## Exercise instructions
Nothing may be dropped or added when the entries below are copied.
---------- Entries shown ----------
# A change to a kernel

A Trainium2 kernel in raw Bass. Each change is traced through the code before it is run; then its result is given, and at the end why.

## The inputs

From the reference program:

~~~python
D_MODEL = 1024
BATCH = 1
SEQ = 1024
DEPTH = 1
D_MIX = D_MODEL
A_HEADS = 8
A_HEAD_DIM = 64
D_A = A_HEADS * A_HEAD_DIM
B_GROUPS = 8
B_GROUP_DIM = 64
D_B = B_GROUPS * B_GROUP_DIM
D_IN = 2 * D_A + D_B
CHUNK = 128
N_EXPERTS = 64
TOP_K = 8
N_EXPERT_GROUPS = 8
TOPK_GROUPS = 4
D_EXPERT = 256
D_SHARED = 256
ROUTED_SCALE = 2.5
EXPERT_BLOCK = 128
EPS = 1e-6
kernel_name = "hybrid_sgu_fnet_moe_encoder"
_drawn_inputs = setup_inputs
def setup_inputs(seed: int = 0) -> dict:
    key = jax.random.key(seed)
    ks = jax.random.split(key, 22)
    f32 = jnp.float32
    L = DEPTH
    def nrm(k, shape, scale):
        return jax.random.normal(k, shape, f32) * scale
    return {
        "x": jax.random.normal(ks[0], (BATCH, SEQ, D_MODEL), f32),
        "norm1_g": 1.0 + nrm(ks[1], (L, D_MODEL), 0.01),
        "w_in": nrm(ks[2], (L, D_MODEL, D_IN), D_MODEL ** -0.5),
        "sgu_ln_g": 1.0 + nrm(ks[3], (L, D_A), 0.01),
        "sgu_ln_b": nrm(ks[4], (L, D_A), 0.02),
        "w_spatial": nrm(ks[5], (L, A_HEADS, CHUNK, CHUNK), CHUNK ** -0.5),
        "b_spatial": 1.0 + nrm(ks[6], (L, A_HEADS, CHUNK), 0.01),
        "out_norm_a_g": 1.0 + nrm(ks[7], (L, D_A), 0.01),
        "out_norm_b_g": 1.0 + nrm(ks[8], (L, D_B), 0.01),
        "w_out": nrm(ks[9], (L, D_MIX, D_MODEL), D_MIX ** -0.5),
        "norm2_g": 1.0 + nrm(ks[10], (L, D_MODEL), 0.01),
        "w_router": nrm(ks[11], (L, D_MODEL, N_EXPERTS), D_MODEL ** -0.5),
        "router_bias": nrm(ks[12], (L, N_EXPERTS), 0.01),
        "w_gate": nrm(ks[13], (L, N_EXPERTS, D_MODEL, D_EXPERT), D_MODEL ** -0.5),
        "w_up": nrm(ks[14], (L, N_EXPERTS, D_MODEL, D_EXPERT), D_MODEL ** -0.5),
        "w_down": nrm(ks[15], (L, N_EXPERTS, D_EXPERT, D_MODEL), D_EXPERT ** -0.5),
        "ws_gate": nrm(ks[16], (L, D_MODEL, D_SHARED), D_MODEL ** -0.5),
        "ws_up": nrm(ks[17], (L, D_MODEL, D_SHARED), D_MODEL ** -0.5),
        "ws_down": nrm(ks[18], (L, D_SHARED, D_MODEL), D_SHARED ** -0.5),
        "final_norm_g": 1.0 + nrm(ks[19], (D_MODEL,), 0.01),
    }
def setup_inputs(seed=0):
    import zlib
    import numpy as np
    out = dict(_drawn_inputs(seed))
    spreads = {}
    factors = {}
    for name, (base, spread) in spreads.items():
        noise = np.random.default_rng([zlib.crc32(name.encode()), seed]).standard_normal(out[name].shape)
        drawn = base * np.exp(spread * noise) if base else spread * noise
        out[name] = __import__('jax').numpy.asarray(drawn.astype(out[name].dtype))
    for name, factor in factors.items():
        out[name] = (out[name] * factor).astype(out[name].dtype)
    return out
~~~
----------
## The answer
# A change to a kernel

A Trainium2 kernel in raw Bass. Each change is traced through the code before it is run; then its result is given, and at the end why.

## The inputs

From the reference program:

~~~python
D_MODEL = 1024
BATCH = 1
SEQ = 1024
DEPTH = 1
D_MIX = D_MODEL
A_HEADS = 8
A_HEAD_DIM = 64
D_A = A_HEADS * A_HEAD_DIM
B_GROUPS = 8
B_GROUP_DIM = 64
D_B = B_GROUPS * B_GROUP_DIM
D_IN = 2 * D_A + D_B
CHUNK = 128
N_EXPERTS = 64
TOP_K = 8
N_EXPERT_GROUPS = 8
TOPK_GROUPS = 4
D_EXPERT = 256
D_SHARED = 256
ROUTED_SCALE = 2.5
EXPERT_BLOCK = 128
EPS = 1e-6
kernel_name = "hybrid_sgu_fnet_moe_encoder"
_drawn_inputs = setup_inputs
def setup_inputs(seed: int = 0) -> dict:
    key = jax.random.key(seed)
    ks = jax.random.split(key, 22)
    f32 = jnp.float32
    L = DEPTH
    def nrm(k, shape, scale):
        return jax.random.normal(k, shape, f32) * scale
    return {
        "x": jax.random.normal(ks[0], (BATCH, SEQ, D_MODEL), f32),
        "norm1_g": 1.0 + nrm(ks[1], (L, D_MODEL), 0.01),
        "w_in": nrm(ks[2], (L, D_MODEL, D_IN), D_MODEL ** -0.5),
        "sgu_ln_g": 1.0 + nrm(ks[3], (L, D_A), 0.01),
        "sgu_ln_b": nrm(ks[4], (L, D_A), 0.02),
        "w_spatial": nrm(ks[5], (L, A_HEADS, CHUNK, CHUNK), CHUNK ** -0.5),
        "b_spatial": 1.0 + nrm(ks[6], (L, A_HEADS, CHUNK), 0.01),
        "out_norm_a_g": 1.0 + nrm(ks[7], (L, D_A), 0.01),
        "out_norm_b_g": 1.0 + nrm(ks[8], (L, D_B), 0.01),
        "w_out": nrm(ks[9], (L, D_MIX, D_MODEL), D_MIX ** -0.5),
        "norm2_g": 1.0 + nrm(ks[10], (L, D_MODEL), 0.01),
        "w_router": nrm(ks[11], (L, D_MODEL, N_EXPERTS), D_MODEL ** -0.5),
        "router_bias": nrm(ks[12], (L, N_EXPERTS), 0.01),
        "w_gate": nrm(ks[13], (L, N_EXPERTS, D_MODEL, D_EXPERT), D_MODEL ** -0.5),
        "w_up": nrm(ks[14], (L, N_EXPERTS, D_MODEL, D_EXPERT), D_MODEL ** -0.5),
        "w_down": nrm(ks[15], (L, N_EXPERTS, D_EXPERT, D_MODEL), D_EXPERT ** -0.5),
        "ws_gate": nrm(ks[16], (L, D_MODEL, D_SHARED), D_MODEL ** -0.5),
        "ws_up": nrm(ks[17], (L, D_MODEL, D_SHARED), D_MODEL ** -0.5),
        "ws_down": nrm(ks[18], (L, D_SHARED, D_MODEL), D_SHARED ** -0.5),
        "final_norm_g": 1.0 + nrm(ks[19], (D_MODEL,), 0.01),
    }
def setup_inputs(seed=0):
    import zlib
    import numpy as np
    out = dict(_drawn_inputs(seed))
    spreads = {}
    factors = {}
    for name, (base, spread) in spreads.items():
        noise = np.random.default_rng([zlib.crc32(name.encode()), seed]).standard_normal(out[name].shape)
        drawn = base * np.exp(spread * noise) if base else spread * noise
        out[name] = __import__('jax').numpy.asarray(drawn.astype(out[name].dtype))
    for name, factor in factors.items():
        out[name] = (out[name] * factor).astype(out[name].dtype)
    return out
~~~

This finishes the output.